(WORK INSTRUCTIONS):
Beginning at the top of the material, repeat each line exactly, and stop once the line with "GLA_DK = D_MODEL // 2 // GLA_HEADS" has been written.

(SUPPLIED DATA):
┄┄┄┄┄┄┄┄┄┄

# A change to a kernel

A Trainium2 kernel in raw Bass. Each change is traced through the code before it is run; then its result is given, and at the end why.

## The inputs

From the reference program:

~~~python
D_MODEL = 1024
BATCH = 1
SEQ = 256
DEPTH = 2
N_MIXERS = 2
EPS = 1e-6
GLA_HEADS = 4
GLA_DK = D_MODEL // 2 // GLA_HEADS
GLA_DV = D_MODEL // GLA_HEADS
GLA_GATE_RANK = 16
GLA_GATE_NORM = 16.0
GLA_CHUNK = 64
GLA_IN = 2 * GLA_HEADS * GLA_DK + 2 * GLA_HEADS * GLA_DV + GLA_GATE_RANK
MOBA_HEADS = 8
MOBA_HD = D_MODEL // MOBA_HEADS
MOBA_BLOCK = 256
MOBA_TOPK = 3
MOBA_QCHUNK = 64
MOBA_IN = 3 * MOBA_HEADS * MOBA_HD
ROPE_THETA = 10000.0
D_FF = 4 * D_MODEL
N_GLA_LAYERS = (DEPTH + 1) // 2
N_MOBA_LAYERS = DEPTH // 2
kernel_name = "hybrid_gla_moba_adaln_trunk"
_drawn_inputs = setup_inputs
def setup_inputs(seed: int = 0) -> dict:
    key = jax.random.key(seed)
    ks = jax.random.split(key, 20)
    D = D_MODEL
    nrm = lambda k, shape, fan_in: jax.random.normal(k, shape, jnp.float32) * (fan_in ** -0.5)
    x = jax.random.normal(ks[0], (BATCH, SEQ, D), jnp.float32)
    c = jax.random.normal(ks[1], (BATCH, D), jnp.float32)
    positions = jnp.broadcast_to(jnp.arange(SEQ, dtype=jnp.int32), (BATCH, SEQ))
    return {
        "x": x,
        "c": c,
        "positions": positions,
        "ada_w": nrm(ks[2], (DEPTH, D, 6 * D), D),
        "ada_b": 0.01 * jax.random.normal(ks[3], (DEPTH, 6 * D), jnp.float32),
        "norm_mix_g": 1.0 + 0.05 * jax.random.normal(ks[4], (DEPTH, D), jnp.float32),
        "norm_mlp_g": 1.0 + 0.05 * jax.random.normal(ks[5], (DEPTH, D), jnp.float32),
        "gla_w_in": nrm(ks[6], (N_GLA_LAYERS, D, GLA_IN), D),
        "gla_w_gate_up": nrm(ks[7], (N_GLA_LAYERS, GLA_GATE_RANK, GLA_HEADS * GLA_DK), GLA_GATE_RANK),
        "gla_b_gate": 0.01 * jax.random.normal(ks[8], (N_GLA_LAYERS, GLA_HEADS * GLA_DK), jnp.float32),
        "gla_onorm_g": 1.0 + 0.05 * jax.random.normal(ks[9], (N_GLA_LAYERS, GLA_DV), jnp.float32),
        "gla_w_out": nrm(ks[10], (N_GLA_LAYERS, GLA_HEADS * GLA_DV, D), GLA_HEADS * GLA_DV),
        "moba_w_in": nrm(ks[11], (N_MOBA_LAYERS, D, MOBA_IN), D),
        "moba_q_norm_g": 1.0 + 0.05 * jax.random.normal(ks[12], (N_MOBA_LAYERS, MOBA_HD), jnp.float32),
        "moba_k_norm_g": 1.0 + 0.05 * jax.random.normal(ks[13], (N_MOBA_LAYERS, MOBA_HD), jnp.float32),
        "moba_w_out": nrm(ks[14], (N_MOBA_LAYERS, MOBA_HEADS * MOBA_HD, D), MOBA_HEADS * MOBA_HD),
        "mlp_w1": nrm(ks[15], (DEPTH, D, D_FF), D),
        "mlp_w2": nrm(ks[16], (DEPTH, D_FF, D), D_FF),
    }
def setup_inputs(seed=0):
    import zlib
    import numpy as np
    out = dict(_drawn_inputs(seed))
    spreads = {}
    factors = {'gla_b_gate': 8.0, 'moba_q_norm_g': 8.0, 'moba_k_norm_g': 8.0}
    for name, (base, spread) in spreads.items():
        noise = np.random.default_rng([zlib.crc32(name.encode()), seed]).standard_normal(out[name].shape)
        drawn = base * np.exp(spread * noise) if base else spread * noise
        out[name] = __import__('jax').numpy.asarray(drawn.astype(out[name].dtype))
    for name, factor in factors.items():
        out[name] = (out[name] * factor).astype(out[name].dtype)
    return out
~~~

┄┄┄┄┄┄┄┄┄┄

(OUTPUT FOR THIS EXERCISE):
# A change to a kernel

A Trainium2 kernel in raw Bass. Each change is traced through the code before it is run; then its result is given, and at the end why.

## The inputs

From the reference program:

~~~python
D_MODEL = 1024
BATCH = 1
SEQ = 256
DEPTH = 2
N_MIXERS = 2
EPS = 1e-6
GLA_HEADS = 4
GLA_DK = D_MODEL // 2 // GLA_HEADS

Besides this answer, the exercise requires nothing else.